Data extracted from a collection
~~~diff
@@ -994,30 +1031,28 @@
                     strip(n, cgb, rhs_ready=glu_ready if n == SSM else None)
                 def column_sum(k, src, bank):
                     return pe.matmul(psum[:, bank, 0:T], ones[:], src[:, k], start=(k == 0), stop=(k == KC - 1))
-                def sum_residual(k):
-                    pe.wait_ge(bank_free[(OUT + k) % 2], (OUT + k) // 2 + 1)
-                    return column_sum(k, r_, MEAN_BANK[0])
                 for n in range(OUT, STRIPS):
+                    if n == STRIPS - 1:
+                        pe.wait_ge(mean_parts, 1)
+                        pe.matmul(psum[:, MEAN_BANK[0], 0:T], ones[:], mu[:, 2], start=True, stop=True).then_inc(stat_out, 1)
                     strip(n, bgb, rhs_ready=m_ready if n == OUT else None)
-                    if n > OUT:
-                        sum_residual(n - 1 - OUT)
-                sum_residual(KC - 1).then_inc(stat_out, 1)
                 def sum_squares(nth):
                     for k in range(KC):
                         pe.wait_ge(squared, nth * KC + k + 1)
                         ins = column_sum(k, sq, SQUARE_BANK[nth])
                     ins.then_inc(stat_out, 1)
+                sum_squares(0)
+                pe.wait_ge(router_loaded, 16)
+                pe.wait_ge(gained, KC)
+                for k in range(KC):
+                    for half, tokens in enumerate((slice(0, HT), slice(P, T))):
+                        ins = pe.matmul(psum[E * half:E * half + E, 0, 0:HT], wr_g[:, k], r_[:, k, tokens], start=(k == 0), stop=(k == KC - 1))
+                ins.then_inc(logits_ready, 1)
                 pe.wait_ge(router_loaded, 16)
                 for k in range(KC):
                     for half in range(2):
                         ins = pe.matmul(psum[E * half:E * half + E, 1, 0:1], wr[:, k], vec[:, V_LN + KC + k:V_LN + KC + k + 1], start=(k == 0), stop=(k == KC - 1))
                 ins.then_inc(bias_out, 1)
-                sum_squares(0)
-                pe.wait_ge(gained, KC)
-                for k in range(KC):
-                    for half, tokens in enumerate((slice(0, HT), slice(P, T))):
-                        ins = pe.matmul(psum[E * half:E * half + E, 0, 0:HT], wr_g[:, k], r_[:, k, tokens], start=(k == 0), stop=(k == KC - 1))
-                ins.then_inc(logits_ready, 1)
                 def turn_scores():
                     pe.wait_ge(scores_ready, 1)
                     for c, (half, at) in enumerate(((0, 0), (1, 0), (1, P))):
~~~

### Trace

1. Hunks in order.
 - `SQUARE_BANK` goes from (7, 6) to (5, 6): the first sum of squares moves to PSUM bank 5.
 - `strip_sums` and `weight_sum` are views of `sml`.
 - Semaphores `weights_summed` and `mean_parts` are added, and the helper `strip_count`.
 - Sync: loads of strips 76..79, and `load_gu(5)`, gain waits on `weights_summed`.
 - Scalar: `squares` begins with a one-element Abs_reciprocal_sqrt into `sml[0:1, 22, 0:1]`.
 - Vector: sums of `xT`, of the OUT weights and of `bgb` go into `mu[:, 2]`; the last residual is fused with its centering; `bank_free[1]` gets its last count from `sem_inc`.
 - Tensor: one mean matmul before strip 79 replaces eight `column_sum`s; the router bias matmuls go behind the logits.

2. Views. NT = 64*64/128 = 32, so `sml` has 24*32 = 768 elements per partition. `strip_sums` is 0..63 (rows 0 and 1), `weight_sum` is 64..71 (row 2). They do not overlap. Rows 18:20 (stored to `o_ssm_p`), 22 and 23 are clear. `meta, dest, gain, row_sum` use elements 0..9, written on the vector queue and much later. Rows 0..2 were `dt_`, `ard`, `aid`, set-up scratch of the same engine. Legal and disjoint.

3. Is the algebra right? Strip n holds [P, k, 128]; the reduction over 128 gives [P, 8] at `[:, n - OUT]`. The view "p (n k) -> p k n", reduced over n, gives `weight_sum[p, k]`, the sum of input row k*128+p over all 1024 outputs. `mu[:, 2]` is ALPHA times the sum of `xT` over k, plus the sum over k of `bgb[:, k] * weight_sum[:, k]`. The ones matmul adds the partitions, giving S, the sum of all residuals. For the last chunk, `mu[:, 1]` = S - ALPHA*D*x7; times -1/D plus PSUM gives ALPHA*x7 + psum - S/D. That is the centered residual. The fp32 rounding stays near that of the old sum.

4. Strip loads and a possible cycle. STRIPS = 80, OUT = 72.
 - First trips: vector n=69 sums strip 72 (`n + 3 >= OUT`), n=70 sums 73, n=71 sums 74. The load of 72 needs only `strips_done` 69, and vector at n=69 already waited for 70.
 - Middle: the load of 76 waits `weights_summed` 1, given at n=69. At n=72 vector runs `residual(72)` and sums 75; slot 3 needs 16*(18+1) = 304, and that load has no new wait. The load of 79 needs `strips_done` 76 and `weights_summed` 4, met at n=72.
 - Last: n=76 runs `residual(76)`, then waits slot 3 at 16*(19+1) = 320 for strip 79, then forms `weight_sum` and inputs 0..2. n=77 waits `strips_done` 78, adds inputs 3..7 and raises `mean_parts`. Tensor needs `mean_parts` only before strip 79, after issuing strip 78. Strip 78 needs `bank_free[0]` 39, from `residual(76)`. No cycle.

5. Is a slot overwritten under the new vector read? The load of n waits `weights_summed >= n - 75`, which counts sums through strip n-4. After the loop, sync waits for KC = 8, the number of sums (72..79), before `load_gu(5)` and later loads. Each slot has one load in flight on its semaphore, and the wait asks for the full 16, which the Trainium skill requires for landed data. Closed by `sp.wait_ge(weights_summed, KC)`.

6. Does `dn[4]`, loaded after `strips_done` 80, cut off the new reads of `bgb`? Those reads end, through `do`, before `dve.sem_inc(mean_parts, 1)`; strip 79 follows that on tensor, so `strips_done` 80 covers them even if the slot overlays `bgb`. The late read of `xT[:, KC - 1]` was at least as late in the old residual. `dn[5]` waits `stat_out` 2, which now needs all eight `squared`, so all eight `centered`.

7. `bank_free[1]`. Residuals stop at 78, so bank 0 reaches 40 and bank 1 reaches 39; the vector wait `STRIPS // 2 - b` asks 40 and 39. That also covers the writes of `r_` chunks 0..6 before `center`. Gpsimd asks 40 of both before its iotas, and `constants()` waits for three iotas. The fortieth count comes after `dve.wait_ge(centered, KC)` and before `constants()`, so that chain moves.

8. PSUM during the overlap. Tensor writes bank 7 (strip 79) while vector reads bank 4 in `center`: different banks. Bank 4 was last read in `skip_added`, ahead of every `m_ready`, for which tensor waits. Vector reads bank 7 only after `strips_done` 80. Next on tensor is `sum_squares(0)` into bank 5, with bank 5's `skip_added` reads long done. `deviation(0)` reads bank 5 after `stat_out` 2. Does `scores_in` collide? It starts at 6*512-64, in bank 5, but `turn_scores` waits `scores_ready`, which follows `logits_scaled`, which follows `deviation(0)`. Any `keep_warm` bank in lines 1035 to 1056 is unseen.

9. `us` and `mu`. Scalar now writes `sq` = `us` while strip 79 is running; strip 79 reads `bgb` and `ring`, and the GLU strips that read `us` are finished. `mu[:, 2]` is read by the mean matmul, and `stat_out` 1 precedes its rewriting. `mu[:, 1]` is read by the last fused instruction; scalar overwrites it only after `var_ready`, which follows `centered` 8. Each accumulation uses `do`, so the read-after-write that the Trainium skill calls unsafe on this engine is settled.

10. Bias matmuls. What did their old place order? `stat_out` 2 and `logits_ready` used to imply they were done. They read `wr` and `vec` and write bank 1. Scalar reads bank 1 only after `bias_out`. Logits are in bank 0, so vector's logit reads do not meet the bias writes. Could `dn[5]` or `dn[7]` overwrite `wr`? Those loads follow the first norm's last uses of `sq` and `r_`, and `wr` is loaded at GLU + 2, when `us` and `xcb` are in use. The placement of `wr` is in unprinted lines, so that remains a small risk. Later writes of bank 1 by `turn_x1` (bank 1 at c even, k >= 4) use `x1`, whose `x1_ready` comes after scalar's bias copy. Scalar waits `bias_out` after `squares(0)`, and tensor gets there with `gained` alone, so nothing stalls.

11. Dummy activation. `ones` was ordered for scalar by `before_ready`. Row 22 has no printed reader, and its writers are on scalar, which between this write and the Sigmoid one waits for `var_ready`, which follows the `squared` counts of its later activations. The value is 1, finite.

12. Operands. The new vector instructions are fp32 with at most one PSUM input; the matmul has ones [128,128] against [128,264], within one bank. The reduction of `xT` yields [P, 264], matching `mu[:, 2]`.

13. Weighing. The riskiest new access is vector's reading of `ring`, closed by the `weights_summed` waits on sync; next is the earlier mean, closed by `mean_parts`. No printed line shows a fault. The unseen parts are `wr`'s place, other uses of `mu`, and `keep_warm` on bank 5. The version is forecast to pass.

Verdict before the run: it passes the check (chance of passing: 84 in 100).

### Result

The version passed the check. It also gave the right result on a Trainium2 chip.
...
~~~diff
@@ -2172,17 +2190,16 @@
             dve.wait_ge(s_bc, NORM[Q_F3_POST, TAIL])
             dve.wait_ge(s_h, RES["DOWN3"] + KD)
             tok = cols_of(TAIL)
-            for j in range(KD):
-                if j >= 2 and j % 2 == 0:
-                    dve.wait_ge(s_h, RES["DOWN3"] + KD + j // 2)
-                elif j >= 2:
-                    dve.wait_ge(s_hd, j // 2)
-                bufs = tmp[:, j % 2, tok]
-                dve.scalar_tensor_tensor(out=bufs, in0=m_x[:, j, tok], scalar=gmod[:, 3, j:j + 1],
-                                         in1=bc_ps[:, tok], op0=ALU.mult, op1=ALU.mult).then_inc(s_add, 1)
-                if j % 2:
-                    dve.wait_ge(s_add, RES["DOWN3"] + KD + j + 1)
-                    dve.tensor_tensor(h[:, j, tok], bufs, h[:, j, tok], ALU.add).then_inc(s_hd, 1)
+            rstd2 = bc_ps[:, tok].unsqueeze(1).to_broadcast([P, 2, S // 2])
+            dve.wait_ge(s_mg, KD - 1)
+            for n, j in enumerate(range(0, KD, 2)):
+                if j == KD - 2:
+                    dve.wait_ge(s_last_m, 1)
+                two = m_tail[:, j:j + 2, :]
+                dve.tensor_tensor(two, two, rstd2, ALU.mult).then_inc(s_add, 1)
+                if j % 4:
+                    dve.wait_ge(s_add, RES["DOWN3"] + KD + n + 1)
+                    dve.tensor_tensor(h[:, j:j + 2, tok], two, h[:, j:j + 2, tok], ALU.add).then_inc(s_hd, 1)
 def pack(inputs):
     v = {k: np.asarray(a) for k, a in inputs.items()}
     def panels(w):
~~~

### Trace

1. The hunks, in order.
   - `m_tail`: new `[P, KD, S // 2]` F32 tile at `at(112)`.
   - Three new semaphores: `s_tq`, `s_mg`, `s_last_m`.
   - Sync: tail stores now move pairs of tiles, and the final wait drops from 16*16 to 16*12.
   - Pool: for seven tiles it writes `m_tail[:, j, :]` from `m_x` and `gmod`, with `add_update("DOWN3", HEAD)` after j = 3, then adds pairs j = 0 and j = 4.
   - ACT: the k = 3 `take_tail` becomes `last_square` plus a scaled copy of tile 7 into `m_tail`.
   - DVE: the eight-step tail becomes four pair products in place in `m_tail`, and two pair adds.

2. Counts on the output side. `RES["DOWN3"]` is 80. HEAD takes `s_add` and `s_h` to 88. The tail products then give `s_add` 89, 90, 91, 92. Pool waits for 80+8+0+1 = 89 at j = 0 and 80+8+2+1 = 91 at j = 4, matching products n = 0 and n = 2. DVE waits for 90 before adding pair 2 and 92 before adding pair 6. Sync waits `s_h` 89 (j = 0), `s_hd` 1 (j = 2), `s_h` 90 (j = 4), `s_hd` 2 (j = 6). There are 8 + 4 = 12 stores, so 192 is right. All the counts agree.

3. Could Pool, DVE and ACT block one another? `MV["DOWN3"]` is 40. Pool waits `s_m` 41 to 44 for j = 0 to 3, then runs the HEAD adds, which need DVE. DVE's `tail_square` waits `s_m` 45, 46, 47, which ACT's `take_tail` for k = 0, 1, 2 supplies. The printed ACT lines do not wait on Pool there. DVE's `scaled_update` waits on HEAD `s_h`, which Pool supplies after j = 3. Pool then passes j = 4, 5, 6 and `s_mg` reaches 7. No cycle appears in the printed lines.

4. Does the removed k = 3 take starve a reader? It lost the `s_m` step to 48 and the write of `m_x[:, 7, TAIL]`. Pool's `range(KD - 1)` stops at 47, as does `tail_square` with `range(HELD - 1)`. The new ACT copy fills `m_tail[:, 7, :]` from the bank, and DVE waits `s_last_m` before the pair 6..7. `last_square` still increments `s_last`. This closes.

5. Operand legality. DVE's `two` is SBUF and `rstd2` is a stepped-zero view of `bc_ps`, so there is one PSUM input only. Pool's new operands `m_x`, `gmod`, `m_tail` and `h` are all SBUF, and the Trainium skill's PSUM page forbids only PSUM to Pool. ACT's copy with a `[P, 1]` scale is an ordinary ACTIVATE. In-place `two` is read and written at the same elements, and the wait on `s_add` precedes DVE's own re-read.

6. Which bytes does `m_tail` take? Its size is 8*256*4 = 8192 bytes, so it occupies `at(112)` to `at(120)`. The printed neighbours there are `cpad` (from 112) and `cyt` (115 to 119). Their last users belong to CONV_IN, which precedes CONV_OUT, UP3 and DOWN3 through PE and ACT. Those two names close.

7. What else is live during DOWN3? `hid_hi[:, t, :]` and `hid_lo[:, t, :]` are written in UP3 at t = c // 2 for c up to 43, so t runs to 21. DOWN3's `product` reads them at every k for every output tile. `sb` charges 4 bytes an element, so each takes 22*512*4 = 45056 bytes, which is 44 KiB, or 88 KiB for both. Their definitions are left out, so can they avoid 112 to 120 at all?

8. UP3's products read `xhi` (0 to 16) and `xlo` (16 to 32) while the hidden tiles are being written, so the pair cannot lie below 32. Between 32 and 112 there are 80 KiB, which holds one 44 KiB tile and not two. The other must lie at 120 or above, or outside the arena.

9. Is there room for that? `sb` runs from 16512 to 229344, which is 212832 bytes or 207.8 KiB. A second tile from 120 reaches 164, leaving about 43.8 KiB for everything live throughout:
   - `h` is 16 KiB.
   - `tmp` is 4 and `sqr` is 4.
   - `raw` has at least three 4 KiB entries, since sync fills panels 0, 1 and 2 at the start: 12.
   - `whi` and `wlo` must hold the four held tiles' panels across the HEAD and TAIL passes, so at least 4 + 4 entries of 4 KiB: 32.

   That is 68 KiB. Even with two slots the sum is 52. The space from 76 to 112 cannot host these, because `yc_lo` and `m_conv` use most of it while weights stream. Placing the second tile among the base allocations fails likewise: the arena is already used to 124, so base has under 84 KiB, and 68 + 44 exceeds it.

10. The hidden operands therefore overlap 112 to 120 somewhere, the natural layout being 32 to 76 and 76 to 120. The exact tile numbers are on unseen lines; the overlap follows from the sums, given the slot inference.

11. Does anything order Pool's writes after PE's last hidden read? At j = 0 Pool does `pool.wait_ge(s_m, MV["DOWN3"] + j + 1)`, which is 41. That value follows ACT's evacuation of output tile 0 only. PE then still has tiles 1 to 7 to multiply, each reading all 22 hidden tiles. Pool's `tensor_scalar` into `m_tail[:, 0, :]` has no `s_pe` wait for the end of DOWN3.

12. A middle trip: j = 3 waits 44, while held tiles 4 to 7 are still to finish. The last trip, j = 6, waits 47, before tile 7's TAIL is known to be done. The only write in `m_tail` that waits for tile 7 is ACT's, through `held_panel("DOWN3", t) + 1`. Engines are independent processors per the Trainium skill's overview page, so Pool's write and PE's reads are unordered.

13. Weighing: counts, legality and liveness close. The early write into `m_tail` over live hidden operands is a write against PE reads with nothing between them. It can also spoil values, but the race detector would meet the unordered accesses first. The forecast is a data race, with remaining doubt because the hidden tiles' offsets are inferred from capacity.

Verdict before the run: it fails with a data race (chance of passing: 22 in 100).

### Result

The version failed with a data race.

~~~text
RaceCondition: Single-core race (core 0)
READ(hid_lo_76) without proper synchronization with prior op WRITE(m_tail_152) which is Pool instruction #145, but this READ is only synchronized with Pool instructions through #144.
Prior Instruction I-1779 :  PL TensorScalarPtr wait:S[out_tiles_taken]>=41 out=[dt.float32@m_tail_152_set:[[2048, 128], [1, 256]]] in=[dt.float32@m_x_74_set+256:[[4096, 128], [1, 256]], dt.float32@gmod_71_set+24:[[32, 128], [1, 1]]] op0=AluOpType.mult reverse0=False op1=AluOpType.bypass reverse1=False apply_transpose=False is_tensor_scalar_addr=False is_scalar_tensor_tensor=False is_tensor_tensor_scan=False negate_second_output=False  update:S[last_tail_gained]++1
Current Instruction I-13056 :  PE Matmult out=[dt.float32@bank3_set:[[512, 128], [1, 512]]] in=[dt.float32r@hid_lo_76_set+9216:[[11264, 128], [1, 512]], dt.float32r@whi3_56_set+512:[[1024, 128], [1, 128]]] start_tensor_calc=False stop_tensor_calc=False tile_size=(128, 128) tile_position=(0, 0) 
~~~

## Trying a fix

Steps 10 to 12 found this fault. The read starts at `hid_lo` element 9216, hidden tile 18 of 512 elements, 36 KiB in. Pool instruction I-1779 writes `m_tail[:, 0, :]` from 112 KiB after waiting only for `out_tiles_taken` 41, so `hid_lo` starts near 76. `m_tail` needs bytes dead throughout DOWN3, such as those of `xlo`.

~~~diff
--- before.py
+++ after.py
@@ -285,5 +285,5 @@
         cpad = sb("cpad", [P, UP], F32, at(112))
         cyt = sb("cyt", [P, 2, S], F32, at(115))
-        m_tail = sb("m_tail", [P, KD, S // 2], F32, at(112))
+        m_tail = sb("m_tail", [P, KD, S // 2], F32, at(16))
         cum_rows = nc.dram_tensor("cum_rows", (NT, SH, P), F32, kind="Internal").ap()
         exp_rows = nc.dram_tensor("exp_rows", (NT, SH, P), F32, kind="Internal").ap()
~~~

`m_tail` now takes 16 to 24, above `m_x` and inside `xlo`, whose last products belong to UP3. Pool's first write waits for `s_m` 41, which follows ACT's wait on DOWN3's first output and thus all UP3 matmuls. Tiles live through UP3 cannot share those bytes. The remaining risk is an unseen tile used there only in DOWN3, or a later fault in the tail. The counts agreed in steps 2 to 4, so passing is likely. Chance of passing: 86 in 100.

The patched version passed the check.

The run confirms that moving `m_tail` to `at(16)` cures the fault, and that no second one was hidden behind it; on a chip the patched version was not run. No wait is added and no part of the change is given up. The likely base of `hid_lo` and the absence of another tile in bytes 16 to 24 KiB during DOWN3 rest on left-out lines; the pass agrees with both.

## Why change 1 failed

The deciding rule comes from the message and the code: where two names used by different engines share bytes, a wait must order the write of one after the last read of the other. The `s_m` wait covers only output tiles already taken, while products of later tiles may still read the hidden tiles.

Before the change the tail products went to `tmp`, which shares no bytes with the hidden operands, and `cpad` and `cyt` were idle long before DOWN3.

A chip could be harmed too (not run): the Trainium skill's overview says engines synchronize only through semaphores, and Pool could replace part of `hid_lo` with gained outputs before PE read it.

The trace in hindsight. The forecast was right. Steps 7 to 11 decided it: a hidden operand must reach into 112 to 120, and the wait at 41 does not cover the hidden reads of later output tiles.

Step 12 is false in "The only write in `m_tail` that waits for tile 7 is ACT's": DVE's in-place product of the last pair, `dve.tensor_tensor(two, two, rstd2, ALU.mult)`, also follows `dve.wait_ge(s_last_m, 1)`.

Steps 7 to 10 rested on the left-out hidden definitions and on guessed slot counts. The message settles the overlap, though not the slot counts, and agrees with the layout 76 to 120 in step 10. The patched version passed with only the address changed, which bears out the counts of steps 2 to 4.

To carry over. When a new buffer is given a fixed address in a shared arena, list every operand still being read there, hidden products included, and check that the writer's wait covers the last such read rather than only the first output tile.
...
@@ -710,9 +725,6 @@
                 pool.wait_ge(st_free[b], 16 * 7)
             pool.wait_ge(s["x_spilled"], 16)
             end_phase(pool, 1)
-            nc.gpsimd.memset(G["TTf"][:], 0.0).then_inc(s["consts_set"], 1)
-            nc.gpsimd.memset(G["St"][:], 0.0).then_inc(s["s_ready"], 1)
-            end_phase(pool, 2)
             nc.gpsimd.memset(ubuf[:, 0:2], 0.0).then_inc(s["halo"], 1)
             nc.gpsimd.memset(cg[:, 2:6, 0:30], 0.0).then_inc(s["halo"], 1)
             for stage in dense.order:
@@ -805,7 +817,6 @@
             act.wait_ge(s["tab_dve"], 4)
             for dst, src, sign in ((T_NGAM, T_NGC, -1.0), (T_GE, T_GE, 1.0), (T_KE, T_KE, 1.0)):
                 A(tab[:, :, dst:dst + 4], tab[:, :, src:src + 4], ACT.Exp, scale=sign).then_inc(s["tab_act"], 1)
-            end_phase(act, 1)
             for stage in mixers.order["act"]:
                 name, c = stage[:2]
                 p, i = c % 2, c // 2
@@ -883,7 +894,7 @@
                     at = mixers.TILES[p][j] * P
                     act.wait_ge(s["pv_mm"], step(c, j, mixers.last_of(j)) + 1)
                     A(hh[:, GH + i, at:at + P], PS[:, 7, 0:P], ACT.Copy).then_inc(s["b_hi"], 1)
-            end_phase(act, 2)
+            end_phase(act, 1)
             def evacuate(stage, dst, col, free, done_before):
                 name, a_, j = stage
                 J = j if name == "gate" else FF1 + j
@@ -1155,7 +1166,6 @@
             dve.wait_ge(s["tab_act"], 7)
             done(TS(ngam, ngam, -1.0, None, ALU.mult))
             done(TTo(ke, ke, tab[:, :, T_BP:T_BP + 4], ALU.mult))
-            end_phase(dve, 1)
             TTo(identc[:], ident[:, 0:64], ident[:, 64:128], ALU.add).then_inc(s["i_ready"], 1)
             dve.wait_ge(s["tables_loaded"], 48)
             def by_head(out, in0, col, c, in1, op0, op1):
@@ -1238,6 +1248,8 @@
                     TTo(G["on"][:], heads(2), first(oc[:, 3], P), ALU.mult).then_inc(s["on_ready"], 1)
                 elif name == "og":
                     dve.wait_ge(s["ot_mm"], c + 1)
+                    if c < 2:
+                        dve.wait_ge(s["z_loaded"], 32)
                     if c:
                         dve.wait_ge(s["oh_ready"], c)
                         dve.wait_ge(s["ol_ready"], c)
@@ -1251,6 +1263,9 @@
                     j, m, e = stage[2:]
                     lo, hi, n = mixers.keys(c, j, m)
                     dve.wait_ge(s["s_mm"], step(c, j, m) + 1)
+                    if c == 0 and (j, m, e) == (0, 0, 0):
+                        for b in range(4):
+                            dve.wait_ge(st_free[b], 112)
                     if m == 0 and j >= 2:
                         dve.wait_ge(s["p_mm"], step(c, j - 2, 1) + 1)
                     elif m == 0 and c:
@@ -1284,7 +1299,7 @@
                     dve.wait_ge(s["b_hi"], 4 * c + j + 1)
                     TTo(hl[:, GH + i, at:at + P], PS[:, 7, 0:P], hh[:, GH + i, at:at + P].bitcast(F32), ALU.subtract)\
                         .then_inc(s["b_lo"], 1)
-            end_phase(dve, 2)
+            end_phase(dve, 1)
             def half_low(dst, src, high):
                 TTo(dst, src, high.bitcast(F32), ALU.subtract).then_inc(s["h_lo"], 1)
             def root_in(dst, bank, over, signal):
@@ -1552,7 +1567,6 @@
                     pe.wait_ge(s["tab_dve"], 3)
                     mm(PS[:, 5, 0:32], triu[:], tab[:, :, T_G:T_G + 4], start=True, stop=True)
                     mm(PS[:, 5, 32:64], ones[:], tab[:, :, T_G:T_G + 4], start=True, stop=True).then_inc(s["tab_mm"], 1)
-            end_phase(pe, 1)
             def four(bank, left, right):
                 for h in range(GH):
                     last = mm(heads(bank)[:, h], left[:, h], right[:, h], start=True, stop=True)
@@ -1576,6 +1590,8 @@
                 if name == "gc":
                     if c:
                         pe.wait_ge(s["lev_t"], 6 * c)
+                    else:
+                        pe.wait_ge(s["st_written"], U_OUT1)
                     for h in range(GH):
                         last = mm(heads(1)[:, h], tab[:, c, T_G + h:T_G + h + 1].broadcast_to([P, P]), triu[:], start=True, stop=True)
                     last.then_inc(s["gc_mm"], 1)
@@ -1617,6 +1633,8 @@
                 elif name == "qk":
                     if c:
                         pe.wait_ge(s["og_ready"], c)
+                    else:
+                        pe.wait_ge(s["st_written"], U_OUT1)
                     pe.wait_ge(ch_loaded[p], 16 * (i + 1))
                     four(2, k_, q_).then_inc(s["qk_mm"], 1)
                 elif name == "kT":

What is being asked
For each line above that includes the word "moves", make a copy of that line.

Response area
 - `SQUARE_BANK` goes from (7, 6) to (5, 6): the first sum of squares moves to PSUM bank 5.
7. `bank_free[1]`. Residuals stop at 78, so bank 0 reaches 40 and bank 1 reaches 39; the vector wait `STRIPS // 2 - b` asks 40 and 39. That also covers the writes of `r_` chunks 0..6 before `center`. Gpsimd asks 40 of both before its iotas, and `constants()` waits for three iotas. The fortieth count comes after `dve.wait_ge(centered, KC)` and before `constants()`, so that chain moves.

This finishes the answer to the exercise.